___ INFORMATION SUPPLIED ___

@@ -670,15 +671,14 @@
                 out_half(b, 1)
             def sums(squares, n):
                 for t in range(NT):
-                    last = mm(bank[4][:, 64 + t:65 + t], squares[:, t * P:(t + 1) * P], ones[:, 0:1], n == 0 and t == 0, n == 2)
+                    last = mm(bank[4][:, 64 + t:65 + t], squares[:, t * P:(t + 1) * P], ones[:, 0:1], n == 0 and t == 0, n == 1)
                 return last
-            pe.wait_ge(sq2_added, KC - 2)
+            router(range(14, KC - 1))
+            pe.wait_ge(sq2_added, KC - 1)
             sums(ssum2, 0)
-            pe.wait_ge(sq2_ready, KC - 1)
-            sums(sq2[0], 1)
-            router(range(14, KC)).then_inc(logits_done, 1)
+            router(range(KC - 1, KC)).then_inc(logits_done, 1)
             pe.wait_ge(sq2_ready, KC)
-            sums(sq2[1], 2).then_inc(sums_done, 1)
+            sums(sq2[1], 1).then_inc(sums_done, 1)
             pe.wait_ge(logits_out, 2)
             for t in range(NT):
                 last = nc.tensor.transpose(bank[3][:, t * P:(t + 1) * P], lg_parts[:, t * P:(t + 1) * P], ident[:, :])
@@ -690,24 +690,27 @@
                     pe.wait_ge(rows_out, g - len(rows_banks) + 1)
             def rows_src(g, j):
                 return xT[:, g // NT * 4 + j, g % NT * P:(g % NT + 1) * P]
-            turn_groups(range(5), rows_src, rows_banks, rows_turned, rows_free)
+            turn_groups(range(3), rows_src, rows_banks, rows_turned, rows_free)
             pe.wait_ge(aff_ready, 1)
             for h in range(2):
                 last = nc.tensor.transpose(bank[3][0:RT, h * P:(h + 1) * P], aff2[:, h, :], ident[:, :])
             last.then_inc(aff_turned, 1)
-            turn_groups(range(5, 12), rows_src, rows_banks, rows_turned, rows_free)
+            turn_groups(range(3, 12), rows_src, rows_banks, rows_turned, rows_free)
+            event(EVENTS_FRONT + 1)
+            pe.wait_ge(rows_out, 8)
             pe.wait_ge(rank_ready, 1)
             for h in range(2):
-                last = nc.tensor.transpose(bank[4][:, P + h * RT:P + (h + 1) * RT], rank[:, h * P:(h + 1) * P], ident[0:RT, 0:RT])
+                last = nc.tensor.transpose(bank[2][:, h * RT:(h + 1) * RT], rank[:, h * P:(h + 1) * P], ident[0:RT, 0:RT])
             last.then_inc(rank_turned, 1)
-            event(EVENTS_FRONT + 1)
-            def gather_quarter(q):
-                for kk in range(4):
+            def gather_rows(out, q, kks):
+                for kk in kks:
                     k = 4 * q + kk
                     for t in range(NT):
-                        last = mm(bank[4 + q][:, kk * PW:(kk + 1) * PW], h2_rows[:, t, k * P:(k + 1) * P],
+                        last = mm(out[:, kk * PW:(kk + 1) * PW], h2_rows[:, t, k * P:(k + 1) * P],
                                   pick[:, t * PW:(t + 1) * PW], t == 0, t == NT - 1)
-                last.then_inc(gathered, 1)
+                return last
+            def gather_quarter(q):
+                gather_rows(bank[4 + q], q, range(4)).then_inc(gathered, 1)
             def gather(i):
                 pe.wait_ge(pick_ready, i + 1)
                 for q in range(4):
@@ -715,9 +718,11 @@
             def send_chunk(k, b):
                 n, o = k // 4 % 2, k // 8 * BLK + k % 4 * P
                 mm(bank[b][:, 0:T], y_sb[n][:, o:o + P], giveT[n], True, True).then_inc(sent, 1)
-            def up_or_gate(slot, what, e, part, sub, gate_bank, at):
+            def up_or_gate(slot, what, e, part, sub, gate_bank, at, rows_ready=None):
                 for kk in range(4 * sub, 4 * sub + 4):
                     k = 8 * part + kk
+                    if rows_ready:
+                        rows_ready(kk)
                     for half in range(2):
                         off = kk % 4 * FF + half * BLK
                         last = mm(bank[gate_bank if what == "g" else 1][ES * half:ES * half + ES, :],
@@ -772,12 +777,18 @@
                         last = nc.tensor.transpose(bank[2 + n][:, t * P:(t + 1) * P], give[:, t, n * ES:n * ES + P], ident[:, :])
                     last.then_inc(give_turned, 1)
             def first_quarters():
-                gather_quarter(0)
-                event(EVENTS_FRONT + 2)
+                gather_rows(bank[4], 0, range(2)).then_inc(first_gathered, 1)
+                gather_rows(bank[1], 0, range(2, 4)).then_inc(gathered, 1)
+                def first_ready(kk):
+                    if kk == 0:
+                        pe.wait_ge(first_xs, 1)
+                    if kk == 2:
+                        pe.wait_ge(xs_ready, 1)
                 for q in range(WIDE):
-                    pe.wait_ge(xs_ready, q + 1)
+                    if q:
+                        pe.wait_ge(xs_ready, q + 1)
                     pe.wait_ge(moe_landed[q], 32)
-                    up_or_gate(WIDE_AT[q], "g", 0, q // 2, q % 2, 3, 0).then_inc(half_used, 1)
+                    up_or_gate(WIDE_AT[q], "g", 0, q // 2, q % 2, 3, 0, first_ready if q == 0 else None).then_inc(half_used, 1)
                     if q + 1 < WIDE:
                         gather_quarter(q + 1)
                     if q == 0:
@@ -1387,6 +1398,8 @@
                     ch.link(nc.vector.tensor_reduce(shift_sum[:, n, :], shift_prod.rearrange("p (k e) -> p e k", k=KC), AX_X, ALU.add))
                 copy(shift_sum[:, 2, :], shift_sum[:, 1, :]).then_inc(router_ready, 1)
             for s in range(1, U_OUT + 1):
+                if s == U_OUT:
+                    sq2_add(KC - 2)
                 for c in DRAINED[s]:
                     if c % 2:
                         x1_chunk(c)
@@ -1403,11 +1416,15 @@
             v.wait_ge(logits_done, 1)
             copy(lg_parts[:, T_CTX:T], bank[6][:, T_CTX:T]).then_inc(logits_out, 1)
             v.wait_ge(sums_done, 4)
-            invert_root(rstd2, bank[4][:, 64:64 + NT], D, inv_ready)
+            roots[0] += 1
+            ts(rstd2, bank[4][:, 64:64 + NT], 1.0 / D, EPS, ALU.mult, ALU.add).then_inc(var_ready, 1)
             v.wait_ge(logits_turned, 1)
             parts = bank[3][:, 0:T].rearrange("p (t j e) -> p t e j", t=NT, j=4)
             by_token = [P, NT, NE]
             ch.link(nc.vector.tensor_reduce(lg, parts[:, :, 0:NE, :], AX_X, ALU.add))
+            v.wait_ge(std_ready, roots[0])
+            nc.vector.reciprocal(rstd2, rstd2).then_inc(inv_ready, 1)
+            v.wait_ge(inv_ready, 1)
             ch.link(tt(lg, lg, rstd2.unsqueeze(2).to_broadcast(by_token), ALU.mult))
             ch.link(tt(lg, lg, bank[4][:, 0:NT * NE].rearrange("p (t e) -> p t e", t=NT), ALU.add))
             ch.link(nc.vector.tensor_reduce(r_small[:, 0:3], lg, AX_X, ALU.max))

___

ACTIVITY
Retype the portion of the data above that starts on the line with "pe.wait_ge(sq2_added, KC - 2)" and finishes on the line with "last = nc.tensor.transpose(bank[3][0:RT, h", including both of those lines.

SOLVED EXERCISE
-            pe.wait_ge(sq2_added, KC - 2)
+            router(range(14, KC - 1))
+            pe.wait_ge(sq2_added, KC - 1)
             sums(ssum2, 0)
-            pe.wait_ge(sq2_ready, KC - 1)
-            sums(sq2[0], 1)
-            router(range(14, KC)).then_inc(logits_done, 1)
+            router(range(KC - 1, KC)).then_inc(logits_done, 1)
             pe.wait_ge(sq2_ready, KC)
-            sums(sq2[1], 2).then_inc(sums_done, 1)
+            sums(sq2[1], 1).then_inc(sums_done, 1)
             pe.wait_ge(logits_out, 2)
             for t in range(NT):
                 last = nc.tensor.transpose(bank[3][:, t * P:(t + 1) * P], lg_parts[:, t * P:(t + 1) * P], ident[:, :])
@@ -690,24 +690,27 @@
                     pe.wait_ge(rows_out, g - len(rows_banks) + 1)
             def rows_src(g, j):
                 return xT[:, g // NT * 4 + j, g % NT * P:(g % NT + 1) * P]
-            turn_groups(range(5), rows_src, rows_banks, rows_turned, rows_free)
+            turn_groups(range(3), rows_src, rows_banks, rows_turned, rows_free)
             pe.wait_ge(aff_ready, 1)
             for h in range(2):
                 last = nc.tensor.transpose(bank[3][0:RT, h * P:(h + 1) * P], aff2[:, h, :], ident[:, :])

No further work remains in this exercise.